== Segment start ==
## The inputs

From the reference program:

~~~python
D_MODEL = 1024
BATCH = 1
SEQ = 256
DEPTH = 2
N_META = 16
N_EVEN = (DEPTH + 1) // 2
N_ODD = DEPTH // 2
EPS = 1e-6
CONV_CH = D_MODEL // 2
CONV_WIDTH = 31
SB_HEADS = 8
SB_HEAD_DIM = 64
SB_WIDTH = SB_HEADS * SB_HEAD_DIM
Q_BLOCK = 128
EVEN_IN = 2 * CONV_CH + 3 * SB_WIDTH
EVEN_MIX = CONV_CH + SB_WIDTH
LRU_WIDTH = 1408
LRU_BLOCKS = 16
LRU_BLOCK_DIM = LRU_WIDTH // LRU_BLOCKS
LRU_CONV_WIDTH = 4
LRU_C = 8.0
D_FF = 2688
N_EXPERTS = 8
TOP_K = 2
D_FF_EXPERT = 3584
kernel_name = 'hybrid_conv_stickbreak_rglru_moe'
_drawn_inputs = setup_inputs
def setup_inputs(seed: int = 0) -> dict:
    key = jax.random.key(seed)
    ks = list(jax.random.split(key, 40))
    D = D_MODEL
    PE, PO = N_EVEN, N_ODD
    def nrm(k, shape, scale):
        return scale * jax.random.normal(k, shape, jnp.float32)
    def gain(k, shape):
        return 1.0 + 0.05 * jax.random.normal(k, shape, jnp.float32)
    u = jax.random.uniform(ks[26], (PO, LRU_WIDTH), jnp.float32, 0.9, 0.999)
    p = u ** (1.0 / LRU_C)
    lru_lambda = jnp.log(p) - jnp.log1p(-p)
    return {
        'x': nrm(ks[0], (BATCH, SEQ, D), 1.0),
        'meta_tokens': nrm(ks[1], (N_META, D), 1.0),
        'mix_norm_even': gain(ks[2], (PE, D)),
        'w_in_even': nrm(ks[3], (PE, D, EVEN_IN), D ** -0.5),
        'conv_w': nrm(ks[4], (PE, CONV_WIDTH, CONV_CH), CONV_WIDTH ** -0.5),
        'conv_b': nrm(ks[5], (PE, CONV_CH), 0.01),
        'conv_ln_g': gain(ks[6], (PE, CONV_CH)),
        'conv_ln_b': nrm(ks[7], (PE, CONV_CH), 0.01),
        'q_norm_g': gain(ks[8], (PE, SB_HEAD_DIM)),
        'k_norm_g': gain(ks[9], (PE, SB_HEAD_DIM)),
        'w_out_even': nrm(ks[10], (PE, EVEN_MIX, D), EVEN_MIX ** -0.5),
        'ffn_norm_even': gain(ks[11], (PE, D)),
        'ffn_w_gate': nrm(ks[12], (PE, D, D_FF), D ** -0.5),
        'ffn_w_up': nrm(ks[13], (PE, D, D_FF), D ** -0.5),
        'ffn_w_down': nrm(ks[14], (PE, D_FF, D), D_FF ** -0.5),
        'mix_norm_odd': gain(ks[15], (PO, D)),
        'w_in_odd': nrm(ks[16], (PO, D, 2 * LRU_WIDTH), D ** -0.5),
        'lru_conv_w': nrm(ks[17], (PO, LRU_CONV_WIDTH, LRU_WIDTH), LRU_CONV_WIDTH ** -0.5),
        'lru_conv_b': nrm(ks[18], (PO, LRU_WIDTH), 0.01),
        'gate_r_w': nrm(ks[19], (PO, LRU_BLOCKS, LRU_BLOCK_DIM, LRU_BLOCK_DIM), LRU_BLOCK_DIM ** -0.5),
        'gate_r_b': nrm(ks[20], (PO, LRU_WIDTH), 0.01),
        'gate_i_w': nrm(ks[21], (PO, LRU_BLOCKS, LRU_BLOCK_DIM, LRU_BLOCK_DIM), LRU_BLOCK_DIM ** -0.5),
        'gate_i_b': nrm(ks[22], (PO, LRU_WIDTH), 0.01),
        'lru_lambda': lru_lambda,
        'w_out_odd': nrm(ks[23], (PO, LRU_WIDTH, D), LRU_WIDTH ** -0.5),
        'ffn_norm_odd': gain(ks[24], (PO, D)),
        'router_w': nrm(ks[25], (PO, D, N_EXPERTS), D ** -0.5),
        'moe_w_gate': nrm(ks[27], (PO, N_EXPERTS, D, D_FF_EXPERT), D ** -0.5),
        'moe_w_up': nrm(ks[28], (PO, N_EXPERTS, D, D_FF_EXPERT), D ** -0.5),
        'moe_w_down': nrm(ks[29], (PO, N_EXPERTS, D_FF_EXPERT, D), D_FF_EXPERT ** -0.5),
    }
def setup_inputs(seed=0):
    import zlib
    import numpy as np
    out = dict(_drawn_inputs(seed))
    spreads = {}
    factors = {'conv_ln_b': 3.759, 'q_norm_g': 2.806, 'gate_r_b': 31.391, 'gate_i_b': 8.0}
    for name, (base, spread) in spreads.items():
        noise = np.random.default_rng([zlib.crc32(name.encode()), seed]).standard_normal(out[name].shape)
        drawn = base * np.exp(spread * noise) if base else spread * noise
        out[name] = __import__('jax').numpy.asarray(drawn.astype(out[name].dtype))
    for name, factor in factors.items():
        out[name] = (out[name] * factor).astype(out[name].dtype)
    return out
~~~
== Segment end ==
## [PROBLEM STATEMENT]
Exactly as it stands, output the whole listing.

## [RESPONSE BOX]
## The inputs

From the reference program:

~~~python
D_MODEL = 1024
BATCH = 1
SEQ = 256
DEPTH = 2
N_META = 16
N_EVEN = (DEPTH + 1) // 2
N_ODD = DEPTH // 2
EPS = 1e-6
CONV_CH = D_MODEL // 2
CONV_WIDTH = 31
SB_HEADS = 8
SB_HEAD_DIM = 64
SB_WIDTH = SB_HEADS * SB_HEAD_DIM
Q_BLOCK = 128
EVEN_IN = 2 * CONV_CH + 3 * SB_WIDTH
EVEN_MIX = CONV_CH + SB_WIDTH
LRU_WIDTH = 1408
LRU_BLOCKS = 16
LRU_BLOCK_DIM = LRU_WIDTH // LRU_BLOCKS
LRU_CONV_WIDTH = 4
LRU_C = 8.0
D_FF = 2688
N_EXPERTS = 8
TOP_K = 2
D_FF_EXPERT = 3584
kernel_name = 'hybrid_conv_stickbreak_rglru_moe'
_drawn_inputs = setup_inputs
def setup_inputs(seed: int = 0) -> dict:
    key = jax.random.key(seed)
    ks = list(jax.random.split(key, 40))
    D = D_MODEL
    PE, PO = N_EVEN, N_ODD
    def nrm(k, shape, scale):
        return scale * jax.random.normal(k, shape, jnp.float32)
    def gain(k, shape):
        return 1.0 + 0.05 * jax.random.normal(k, shape, jnp.float32)
    u = jax.random.uniform(ks[26], (PO, LRU_WIDTH), jnp.float32, 0.9, 0.999)
    p = u ** (1.0 / LRU_C)
    lru_lambda = jnp.log(p) - jnp.log1p(-p)
    return {
        'x': nrm(ks[0], (BATCH, SEQ, D), 1.0),
        'meta_tokens': nrm(ks[1], (N_META, D), 1.0),
        'mix_norm_even': gain(ks[2], (PE, D)),
        'w_in_even': nrm(ks[3], (PE, D, EVEN_IN), D ** -0.5),
        'conv_w': nrm(ks[4], (PE, CONV_WIDTH, CONV_CH), CONV_WIDTH ** -0.5),
        'conv_b': nrm(ks[5], (PE, CONV_CH), 0.01),
        'conv_ln_g': gain(ks[6], (PE, CONV_CH)),
        'conv_ln_b': nrm(ks[7], (PE, CONV_CH), 0.01),
        'q_norm_g': gain(ks[8], (PE, SB_HEAD_DIM)),
        'k_norm_g': gain(ks[9], (PE, SB_HEAD_DIM)),
        'w_out_even': nrm(ks[10], (PE, EVEN_MIX, D), EVEN_MIX ** -0.5),
        'ffn_norm_even': gain(ks[11], (PE, D)),
        'ffn_w_gate': nrm(ks[12], (PE, D, D_FF), D ** -0.5),
        'ffn_w_up': nrm(ks[13], (PE, D, D_FF), D ** -0.5),
        'ffn_w_down': nrm(ks[14], (PE, D_FF, D), D_FF ** -0.5),
        'mix_norm_odd': gain(ks[15], (PO, D)),
        'w_in_odd': nrm(ks[16], (PO, D, 2 * LRU_WIDTH), D ** -0.5),
        'lru_conv_w': nrm(ks[17], (PO, LRU_CONV_WIDTH, LRU_WIDTH), LRU_CONV_WIDTH ** -0.5),
        'lru_conv_b': nrm(ks[18], (PO, LRU_WIDTH), 0.01),
        'gate_r_w': nrm(ks[19], (PO, LRU_BLOCKS, LRU_BLOCK_DIM, LRU_BLOCK_DIM), LRU_BLOCK_DIM ** -0.5),
        'gate_r_b': nrm(ks[20], (PO, LRU_WIDTH), 0.01),
        'gate_i_w': nrm(ks[21], (PO, LRU_BLOCKS, LRU_BLOCK_DIM, LRU_BLOCK_DIM), LRU_BLOCK_DIM ** -0.5),
        'gate_i_b': nrm(ks[22], (PO, LRU_WIDTH), 0.01),
        'lru_lambda': lru_lambda,
        'w_out_odd': nrm(ks[23], (PO, LRU_WIDTH, D), LRU_WIDTH ** -0.5),
        'ffn_norm_odd': gain(ks[24], (PO, D)),
        'router_w': nrm(ks[25], (PO, D, N_EXPERTS), D ** -0.5),
        'moe_w_gate': nrm(ks[27], (PO, N_EXPERTS, D, D_FF_EXPERT), D ** -0.5),
        'moe_w_up': nrm(ks[28], (PO, N_EXPERTS, D, D_FF_EXPERT), D ** -0.5),
        'moe_w_down': nrm(ks[29], (PO, N_EXPERTS, D_FF_EXPERT, D), D_FF_EXPERT ** -0.5),
    }
def setup_inputs(seed=0):
    import zlib
    import numpy as np
    out = dict(_drawn_inputs(seed))
    spreads = {}
    factors = {'conv_ln_b': 3.759, 'q_norm_g': 2.806, 'gate_r_b': 31.391, 'gate_i_b': 8.0}
    for name, (base, spread) in spreads.items():
        noise = np.random.default_rng([zlib.crc32(name.encode()), seed]).standard_normal(out[name].shape)
        drawn = base * np.exp(spread * noise) if base else spread * noise
        out[name] = __import__('jax').numpy.asarray(drawn.astype(out[name].dtype))
    for name, factor in factors.items():
        out[name] = (out[name] * factor).astype(out[name].dtype)
    return out
~~~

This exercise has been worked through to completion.